------ ENTRIES SUPPLIED ------

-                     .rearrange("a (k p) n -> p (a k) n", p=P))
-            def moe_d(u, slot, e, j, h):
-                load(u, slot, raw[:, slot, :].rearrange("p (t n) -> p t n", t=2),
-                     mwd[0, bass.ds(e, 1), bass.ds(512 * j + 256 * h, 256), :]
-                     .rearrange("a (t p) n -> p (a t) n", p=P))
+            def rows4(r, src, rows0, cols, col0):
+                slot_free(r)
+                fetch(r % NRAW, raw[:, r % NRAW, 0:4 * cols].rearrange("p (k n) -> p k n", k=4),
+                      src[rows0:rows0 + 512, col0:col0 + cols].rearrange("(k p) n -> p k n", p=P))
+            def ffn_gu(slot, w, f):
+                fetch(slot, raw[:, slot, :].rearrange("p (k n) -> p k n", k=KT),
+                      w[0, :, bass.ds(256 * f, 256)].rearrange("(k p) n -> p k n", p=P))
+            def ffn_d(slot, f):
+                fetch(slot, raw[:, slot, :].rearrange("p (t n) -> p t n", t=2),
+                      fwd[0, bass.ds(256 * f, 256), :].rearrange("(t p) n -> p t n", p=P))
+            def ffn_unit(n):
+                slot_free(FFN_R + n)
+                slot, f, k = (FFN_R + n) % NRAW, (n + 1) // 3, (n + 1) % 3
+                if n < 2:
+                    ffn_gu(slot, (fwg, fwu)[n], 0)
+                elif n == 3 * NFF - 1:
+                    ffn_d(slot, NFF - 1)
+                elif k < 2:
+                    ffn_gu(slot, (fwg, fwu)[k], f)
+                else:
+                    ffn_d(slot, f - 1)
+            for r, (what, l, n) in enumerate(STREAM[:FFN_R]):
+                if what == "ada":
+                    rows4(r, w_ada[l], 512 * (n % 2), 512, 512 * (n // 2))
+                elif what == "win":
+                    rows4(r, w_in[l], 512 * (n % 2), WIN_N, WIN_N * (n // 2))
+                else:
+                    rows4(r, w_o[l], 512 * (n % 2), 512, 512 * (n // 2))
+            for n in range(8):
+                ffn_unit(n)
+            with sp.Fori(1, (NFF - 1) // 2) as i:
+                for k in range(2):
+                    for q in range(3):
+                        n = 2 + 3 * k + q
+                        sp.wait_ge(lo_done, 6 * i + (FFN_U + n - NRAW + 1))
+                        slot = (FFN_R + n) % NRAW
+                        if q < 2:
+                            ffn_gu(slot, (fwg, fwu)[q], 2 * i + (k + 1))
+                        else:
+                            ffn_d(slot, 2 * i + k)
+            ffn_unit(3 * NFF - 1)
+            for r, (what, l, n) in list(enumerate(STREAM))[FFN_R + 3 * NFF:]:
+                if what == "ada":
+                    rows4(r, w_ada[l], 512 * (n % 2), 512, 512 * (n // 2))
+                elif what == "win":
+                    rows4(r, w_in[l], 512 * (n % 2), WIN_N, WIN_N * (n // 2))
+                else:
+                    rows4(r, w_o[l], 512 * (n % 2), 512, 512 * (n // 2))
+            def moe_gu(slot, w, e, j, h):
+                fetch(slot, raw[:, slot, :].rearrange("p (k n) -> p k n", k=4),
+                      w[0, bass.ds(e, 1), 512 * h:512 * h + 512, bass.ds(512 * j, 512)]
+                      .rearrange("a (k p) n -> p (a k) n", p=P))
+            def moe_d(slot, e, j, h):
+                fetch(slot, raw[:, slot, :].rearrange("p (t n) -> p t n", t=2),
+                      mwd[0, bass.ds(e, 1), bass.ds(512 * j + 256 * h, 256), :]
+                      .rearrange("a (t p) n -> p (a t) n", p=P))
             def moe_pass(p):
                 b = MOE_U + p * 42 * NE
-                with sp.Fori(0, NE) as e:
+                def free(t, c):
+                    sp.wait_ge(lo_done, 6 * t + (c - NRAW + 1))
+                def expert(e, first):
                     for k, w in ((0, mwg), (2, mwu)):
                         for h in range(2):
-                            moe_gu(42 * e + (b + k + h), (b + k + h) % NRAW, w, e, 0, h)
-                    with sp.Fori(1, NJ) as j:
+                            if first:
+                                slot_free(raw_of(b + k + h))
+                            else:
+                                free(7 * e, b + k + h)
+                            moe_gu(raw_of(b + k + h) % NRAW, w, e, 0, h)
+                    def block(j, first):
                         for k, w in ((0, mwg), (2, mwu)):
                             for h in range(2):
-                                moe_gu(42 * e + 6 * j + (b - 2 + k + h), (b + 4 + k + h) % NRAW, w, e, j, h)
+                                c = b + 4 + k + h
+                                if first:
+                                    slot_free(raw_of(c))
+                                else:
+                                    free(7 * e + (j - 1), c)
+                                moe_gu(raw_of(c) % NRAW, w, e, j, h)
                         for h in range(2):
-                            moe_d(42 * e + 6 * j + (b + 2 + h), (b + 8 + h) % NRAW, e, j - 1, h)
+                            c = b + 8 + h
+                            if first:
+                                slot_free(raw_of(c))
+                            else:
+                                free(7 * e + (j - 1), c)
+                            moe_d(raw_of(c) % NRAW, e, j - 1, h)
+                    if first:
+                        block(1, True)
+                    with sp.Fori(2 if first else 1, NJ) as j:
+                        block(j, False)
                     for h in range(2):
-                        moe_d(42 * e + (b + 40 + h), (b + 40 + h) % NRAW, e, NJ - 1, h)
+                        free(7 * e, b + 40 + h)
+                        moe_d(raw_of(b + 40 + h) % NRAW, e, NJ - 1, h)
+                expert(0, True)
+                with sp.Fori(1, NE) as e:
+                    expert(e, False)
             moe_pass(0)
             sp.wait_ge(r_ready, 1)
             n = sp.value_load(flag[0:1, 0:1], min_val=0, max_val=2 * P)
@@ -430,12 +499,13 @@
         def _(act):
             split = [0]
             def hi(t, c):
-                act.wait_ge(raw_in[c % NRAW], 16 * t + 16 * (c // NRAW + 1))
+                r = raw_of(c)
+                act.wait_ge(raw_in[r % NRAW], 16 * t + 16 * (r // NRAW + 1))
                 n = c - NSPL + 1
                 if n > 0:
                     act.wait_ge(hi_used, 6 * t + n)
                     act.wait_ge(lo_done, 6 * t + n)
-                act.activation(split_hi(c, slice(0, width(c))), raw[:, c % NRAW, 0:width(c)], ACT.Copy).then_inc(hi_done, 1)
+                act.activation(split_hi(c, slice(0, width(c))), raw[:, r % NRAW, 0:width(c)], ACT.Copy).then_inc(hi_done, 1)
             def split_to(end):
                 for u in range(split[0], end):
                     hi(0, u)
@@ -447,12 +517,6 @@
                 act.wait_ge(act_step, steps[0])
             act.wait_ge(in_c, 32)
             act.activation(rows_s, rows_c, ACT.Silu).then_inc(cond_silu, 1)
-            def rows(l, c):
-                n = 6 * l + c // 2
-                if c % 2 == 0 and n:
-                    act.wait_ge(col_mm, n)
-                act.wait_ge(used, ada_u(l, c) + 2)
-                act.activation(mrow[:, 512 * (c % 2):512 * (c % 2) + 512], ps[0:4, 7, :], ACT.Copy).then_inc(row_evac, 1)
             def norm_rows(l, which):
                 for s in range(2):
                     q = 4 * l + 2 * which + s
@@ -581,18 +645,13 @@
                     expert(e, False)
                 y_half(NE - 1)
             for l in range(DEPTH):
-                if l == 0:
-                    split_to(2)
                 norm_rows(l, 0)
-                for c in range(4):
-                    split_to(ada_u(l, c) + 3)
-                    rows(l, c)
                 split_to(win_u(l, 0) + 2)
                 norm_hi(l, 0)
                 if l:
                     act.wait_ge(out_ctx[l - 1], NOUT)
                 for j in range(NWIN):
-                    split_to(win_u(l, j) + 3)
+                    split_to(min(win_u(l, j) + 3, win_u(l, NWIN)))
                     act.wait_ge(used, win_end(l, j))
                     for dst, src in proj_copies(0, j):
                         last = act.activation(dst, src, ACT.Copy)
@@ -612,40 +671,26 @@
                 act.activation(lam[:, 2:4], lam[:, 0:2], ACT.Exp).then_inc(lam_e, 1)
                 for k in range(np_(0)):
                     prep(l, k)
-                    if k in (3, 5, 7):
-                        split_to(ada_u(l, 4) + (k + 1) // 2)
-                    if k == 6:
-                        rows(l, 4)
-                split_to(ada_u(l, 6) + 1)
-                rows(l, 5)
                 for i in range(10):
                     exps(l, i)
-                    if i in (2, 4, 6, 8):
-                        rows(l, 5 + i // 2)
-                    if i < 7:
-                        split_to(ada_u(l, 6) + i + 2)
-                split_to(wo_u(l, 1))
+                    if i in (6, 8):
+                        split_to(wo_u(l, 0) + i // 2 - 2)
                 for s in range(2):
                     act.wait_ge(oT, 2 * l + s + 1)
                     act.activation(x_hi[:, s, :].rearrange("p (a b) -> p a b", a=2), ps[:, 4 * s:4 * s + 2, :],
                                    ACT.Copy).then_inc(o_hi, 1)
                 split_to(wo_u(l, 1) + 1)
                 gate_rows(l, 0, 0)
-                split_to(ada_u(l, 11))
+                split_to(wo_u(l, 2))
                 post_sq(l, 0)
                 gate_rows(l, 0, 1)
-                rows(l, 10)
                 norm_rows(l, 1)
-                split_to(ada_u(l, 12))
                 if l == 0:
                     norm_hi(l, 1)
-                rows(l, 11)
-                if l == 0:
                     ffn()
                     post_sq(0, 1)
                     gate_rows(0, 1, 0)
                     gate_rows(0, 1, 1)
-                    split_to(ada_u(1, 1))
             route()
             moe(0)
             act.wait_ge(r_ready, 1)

------
------ ENTRIES SUPPLIED ------

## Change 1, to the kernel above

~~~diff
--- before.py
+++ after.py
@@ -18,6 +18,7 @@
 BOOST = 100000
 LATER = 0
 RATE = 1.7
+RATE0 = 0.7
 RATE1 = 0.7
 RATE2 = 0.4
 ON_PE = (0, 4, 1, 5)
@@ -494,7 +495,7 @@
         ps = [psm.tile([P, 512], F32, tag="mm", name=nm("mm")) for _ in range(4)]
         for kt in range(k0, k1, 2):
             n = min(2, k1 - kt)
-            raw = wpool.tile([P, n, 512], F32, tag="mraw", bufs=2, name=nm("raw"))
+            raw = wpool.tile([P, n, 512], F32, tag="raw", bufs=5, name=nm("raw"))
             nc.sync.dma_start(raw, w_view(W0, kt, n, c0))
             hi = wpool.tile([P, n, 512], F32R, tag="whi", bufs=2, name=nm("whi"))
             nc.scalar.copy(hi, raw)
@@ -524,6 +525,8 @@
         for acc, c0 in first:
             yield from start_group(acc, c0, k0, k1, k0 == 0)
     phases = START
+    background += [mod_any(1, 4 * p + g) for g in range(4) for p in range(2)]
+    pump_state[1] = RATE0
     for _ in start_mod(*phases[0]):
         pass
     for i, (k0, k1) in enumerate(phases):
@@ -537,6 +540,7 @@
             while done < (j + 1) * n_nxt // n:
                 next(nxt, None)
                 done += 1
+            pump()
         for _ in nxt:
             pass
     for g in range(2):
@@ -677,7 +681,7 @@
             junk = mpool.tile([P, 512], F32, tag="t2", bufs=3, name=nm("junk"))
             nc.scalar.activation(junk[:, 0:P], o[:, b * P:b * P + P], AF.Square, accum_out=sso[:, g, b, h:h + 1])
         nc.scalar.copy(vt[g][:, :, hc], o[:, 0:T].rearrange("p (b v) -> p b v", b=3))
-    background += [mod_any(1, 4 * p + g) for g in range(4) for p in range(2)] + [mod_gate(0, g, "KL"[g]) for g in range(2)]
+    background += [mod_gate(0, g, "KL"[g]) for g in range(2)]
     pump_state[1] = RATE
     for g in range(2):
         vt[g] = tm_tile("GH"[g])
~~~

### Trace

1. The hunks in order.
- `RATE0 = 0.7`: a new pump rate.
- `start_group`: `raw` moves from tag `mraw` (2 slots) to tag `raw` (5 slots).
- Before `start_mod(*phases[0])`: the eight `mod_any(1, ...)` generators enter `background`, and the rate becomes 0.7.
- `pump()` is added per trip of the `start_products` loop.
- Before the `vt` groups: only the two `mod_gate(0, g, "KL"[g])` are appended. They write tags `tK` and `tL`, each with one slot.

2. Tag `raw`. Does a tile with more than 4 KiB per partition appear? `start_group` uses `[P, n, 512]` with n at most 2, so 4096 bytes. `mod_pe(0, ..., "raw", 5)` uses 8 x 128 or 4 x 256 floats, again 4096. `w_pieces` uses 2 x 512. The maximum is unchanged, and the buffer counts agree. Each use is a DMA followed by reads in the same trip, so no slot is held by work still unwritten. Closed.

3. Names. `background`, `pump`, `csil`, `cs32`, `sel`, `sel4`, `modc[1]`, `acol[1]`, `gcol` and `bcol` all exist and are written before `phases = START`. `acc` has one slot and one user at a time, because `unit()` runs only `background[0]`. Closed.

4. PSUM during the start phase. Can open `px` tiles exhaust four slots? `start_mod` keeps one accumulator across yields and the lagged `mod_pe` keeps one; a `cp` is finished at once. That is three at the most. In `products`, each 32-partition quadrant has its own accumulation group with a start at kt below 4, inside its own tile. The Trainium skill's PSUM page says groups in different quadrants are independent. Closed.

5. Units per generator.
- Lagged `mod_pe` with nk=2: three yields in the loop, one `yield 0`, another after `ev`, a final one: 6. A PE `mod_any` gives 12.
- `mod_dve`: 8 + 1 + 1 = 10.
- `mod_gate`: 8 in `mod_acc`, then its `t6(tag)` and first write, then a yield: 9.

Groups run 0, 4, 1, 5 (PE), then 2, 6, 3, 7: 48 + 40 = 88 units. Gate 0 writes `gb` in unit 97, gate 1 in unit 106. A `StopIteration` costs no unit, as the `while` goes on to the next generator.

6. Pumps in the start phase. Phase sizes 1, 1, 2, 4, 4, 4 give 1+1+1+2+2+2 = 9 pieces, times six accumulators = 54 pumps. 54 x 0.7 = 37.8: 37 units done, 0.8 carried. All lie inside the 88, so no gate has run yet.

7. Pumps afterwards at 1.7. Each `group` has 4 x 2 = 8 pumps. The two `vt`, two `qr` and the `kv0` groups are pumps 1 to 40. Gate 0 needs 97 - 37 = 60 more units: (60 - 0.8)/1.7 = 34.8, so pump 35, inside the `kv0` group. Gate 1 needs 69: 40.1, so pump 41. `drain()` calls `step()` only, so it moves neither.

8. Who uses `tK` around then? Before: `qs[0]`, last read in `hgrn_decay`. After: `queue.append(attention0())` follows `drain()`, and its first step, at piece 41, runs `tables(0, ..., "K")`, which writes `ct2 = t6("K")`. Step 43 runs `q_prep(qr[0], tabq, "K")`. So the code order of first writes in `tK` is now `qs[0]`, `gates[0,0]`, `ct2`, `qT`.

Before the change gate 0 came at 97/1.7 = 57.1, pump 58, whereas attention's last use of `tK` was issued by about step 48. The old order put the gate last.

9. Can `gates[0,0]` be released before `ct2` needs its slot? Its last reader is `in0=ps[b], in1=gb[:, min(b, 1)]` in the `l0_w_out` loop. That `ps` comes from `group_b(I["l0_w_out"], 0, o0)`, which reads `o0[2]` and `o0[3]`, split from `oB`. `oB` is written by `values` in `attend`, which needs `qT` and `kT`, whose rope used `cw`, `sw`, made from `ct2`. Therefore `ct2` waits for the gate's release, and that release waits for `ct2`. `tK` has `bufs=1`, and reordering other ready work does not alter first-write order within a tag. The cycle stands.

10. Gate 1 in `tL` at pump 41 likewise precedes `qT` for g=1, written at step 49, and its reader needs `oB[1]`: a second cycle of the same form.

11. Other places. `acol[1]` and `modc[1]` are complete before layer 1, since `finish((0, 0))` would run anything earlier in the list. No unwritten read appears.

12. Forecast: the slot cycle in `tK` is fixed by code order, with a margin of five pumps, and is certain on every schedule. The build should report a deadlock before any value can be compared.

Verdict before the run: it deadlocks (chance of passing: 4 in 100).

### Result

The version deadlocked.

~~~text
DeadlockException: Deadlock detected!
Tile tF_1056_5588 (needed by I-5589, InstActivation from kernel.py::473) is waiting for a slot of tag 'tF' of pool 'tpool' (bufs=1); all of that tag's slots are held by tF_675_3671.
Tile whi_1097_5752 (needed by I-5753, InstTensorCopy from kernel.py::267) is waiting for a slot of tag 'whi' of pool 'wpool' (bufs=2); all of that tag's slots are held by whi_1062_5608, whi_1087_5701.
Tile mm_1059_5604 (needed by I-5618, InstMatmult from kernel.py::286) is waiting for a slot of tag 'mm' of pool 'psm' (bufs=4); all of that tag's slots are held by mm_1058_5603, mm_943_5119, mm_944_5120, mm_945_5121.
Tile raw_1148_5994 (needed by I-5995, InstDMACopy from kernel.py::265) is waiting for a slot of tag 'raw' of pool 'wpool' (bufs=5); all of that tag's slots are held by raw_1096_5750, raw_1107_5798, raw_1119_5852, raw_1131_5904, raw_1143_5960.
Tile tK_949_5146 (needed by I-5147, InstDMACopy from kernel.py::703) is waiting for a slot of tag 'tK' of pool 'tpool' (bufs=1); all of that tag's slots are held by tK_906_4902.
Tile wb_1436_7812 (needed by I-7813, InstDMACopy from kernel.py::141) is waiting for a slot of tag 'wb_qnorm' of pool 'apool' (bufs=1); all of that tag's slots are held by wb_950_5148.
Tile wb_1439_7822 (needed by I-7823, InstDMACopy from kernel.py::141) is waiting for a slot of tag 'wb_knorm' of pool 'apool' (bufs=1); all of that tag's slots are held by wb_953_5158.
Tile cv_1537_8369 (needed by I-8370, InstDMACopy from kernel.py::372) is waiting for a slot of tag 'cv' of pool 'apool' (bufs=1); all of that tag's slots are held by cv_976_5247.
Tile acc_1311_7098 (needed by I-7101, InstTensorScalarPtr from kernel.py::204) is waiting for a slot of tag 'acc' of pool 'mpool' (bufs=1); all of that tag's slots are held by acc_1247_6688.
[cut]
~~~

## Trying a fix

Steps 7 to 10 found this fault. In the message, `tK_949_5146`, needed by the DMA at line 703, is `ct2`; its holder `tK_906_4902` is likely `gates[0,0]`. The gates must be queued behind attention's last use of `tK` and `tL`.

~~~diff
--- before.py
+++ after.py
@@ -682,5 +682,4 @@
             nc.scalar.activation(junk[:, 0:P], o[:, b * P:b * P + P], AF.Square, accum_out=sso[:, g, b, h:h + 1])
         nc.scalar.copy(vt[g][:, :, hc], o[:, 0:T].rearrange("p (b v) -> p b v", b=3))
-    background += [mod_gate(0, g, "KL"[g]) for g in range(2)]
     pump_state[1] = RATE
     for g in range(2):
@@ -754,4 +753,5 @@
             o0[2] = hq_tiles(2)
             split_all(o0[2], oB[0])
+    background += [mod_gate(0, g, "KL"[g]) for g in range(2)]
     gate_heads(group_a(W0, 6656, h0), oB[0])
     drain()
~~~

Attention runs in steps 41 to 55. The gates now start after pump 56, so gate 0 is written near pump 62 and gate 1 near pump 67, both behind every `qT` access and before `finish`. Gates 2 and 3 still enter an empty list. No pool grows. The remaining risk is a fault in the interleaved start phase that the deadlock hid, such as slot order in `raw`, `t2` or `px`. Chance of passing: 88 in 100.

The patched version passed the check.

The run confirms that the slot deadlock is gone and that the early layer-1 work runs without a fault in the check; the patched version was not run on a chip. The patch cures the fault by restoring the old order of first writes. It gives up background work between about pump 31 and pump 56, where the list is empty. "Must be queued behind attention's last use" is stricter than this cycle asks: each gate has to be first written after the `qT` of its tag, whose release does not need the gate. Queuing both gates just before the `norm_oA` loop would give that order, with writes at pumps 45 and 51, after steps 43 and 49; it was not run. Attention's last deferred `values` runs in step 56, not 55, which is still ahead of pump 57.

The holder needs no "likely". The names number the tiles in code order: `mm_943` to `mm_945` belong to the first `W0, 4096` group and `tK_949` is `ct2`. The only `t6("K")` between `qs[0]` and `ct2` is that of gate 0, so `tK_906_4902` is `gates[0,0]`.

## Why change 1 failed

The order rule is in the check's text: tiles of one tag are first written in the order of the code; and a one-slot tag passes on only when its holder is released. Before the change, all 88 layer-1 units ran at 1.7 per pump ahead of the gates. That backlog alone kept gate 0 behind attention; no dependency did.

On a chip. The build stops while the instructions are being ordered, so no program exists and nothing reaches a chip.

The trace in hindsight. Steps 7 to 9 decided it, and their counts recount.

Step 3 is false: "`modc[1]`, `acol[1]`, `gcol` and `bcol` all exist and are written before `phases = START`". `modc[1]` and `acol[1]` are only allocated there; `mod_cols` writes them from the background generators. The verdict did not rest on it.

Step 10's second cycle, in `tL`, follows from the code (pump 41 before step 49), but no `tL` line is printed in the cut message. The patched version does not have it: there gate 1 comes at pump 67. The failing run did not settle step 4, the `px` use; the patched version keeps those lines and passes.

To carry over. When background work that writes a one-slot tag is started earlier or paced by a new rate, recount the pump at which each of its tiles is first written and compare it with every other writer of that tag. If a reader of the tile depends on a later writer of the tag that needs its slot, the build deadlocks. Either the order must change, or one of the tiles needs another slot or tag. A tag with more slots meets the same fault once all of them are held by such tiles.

------

▶ **THE TASK**: Your answer should be the lines of the records that hold the string "trip".

▶ **ANSWER**:
- `pump()` is added per trip of the `start_products` loop.
2. Tag `raw`. Does a tile with more than 4 KiB per partition appear? `start_group` uses `[P, n, 512]` with n at most 2, so 4096 bytes. `mod_pe(0, ..., "raw", 5)` uses 8 x 128 or 4 x 256 floats, again 4096. `w_pieces` uses 2 x 512. The maximum is unchanged, and the buffer counts agree. Each use is a DMA followed by reads in the same trip, so no slot is held by work still unwritten. Closed.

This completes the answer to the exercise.